ACTIVITY - Read the data below line by line and copy each one with "route" in it.
──────────
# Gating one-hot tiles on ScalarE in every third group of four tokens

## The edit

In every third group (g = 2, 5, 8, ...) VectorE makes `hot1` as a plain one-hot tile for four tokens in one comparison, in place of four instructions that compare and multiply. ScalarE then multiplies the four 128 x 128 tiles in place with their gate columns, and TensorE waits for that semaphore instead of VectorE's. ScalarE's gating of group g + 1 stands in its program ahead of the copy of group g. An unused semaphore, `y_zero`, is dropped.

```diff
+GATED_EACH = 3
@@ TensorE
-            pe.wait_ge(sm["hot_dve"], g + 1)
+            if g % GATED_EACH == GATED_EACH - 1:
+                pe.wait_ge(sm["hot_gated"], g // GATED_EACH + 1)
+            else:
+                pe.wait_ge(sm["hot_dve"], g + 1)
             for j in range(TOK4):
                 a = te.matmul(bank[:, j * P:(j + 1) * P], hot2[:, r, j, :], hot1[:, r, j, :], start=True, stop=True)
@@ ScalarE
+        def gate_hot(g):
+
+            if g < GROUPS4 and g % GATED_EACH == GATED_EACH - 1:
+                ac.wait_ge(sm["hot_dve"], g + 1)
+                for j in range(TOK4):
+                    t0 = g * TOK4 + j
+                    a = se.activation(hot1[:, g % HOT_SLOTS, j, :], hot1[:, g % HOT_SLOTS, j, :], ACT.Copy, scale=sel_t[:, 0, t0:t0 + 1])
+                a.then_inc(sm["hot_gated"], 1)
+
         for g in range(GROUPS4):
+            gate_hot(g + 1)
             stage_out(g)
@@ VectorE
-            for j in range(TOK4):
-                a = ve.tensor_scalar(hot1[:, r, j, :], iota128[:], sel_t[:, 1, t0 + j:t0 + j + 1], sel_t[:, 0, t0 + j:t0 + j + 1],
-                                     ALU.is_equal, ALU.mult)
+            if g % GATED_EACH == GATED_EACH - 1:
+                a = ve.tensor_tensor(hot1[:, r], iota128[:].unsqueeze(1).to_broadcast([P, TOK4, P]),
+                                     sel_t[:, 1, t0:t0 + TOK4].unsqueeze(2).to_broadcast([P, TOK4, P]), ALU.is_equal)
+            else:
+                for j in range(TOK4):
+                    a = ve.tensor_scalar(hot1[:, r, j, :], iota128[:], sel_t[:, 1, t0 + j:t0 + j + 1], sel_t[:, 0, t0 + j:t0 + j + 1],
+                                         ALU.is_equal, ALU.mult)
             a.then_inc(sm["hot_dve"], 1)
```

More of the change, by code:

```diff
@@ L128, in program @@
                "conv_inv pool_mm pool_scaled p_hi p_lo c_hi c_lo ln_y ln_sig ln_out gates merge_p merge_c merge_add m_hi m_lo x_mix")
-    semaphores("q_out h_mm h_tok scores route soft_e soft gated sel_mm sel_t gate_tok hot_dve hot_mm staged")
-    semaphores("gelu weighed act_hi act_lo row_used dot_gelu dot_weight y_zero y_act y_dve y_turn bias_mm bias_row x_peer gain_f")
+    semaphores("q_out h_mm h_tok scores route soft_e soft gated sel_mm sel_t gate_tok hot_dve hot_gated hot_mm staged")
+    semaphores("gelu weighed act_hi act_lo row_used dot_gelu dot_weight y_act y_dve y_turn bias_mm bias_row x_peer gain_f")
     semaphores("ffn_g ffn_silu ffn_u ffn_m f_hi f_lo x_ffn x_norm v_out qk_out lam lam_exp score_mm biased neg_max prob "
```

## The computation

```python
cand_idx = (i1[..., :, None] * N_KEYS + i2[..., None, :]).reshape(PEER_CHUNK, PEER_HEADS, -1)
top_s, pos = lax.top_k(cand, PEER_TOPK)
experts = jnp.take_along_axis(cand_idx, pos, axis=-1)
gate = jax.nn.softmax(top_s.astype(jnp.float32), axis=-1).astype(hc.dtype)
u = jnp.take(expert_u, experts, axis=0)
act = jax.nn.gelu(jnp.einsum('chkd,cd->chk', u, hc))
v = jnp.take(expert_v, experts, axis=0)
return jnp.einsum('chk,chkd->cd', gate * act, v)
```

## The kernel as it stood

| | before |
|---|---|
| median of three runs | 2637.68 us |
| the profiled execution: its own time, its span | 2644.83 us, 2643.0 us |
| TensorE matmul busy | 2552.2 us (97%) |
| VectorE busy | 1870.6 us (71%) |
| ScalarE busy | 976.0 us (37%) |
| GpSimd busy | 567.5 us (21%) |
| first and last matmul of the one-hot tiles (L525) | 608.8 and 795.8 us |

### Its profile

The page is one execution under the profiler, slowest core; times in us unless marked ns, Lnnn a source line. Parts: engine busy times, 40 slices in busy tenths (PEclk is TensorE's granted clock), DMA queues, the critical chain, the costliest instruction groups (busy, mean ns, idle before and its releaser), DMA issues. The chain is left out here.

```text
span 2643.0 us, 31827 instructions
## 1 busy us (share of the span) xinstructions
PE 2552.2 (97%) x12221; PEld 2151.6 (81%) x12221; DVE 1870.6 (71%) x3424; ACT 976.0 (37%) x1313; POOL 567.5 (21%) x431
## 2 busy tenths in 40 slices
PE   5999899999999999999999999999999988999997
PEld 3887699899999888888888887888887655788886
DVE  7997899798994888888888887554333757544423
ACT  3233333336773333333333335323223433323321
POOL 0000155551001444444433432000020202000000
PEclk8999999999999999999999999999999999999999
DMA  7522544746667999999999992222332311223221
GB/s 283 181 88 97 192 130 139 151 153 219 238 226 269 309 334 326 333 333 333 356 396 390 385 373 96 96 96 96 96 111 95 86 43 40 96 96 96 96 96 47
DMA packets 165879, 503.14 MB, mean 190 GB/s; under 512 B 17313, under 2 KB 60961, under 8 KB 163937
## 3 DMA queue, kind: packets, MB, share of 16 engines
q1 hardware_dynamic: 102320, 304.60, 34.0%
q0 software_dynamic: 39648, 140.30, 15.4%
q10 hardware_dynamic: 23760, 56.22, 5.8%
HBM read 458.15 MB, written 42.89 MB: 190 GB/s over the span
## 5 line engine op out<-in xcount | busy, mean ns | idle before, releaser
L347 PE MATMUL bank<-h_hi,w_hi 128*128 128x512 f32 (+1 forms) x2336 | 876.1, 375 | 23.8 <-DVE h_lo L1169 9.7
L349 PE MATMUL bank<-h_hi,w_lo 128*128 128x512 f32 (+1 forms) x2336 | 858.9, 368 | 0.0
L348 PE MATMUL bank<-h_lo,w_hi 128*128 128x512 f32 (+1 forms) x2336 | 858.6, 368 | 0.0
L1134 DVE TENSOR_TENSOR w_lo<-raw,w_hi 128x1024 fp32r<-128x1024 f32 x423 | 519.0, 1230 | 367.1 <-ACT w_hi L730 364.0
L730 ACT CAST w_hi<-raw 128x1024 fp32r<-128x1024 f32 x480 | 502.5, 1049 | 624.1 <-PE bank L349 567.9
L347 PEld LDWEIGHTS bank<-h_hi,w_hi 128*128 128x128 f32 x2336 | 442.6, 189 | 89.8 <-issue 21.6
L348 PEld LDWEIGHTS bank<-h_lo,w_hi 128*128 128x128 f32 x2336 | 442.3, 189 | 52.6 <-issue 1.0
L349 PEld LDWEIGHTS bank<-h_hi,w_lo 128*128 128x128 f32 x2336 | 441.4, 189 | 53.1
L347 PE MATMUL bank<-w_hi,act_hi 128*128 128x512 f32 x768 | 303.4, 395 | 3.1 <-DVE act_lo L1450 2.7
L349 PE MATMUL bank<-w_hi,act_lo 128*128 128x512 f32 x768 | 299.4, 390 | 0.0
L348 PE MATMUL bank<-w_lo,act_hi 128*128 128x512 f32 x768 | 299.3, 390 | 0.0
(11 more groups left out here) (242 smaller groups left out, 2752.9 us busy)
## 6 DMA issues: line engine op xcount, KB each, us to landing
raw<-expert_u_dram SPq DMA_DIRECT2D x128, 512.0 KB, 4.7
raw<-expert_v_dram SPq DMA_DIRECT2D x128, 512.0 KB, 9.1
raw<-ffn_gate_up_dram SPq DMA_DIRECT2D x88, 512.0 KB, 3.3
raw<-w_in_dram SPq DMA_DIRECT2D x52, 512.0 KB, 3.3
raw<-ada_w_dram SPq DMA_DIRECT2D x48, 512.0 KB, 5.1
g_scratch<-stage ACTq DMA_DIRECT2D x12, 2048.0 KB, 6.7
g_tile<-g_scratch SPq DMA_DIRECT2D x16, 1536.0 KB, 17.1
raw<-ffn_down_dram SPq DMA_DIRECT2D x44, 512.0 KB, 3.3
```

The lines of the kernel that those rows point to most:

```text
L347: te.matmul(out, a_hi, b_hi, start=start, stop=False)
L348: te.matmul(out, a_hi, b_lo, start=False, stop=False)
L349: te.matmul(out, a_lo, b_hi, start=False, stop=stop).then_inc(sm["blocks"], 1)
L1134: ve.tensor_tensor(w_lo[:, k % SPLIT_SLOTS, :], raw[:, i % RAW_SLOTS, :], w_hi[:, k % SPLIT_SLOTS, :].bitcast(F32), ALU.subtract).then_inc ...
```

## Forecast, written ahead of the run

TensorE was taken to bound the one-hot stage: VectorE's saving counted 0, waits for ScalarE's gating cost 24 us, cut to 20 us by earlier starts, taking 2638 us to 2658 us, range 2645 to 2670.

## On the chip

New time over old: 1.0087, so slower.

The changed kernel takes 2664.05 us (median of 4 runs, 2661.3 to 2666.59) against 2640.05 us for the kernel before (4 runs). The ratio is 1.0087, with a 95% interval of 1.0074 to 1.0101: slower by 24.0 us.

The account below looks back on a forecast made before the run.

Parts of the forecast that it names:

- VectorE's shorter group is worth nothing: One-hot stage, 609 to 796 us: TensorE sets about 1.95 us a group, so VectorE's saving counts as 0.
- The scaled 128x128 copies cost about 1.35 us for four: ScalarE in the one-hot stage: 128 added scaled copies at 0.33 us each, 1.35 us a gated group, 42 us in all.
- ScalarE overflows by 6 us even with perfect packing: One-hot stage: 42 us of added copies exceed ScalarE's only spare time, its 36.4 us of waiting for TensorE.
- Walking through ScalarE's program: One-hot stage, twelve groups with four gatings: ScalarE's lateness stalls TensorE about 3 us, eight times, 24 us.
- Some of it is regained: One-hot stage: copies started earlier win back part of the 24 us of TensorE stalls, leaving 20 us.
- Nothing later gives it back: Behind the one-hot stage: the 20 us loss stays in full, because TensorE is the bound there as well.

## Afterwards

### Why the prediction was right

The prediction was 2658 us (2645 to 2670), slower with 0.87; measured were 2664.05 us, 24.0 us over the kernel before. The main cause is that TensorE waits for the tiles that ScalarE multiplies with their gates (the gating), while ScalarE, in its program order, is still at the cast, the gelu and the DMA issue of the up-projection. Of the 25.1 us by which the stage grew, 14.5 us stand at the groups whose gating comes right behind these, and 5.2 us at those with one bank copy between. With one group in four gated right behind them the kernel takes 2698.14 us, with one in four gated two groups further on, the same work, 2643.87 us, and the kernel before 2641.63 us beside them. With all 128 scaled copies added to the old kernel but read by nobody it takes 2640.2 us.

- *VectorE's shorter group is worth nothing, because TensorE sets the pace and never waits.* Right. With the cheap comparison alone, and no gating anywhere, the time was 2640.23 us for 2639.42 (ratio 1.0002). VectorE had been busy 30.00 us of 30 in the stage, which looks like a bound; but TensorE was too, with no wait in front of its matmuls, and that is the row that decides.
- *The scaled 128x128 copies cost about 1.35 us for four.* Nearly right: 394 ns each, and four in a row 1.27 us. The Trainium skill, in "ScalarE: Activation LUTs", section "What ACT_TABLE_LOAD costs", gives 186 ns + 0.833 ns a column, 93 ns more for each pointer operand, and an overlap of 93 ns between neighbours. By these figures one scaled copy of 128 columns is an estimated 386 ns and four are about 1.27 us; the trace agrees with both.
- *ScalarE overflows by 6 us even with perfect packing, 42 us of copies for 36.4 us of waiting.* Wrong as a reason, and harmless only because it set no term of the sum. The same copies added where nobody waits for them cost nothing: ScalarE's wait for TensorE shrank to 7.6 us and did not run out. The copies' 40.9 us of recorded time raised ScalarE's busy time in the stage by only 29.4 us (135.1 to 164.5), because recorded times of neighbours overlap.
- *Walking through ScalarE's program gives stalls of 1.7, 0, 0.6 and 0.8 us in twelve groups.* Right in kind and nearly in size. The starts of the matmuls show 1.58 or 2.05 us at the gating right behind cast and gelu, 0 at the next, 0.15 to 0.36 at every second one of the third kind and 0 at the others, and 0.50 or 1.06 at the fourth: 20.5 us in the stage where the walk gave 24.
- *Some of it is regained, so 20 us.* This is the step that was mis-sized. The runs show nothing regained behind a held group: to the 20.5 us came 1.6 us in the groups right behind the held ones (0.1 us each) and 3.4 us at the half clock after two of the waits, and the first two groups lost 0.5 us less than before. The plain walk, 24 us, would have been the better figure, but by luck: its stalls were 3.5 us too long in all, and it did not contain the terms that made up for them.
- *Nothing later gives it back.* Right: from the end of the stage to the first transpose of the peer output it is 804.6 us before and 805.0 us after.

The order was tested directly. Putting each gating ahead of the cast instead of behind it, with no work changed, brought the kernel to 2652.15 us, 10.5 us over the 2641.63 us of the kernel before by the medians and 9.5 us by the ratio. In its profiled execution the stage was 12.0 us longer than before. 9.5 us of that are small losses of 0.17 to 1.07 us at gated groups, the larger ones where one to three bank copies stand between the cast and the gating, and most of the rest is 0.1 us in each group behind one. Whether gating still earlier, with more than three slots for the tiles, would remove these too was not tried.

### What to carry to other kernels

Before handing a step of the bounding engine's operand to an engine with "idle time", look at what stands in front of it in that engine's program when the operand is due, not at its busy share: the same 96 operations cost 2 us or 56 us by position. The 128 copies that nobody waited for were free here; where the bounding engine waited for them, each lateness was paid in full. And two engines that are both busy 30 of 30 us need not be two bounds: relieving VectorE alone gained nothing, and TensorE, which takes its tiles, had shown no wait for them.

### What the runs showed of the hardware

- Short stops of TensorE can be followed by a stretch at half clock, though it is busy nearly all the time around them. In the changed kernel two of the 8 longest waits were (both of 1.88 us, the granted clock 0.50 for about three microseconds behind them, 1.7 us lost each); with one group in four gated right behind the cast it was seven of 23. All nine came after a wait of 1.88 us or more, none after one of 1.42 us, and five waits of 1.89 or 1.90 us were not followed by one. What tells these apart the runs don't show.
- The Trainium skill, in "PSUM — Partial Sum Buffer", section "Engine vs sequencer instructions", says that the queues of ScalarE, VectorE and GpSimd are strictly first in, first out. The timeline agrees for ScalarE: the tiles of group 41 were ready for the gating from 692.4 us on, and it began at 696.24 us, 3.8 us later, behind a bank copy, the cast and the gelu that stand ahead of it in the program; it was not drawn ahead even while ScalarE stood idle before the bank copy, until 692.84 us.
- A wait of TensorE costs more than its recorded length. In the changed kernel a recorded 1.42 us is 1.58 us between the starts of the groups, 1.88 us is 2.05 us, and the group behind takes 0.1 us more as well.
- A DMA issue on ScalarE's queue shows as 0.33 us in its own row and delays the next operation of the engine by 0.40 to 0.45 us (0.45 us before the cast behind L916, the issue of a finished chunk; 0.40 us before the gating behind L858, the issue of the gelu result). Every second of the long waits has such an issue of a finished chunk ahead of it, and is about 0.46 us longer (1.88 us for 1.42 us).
──────────
RESPONSE -
-    semaphores("q_out h_mm h_tok scores route soft_e soft gated sel_mm sel_t gate_tok hot_dve hot_mm staged")
+    semaphores("q_out h_mm h_tok scores route soft_e soft gated sel_mm sel_t gate_tok hot_dve hot_gated hot_mm staged")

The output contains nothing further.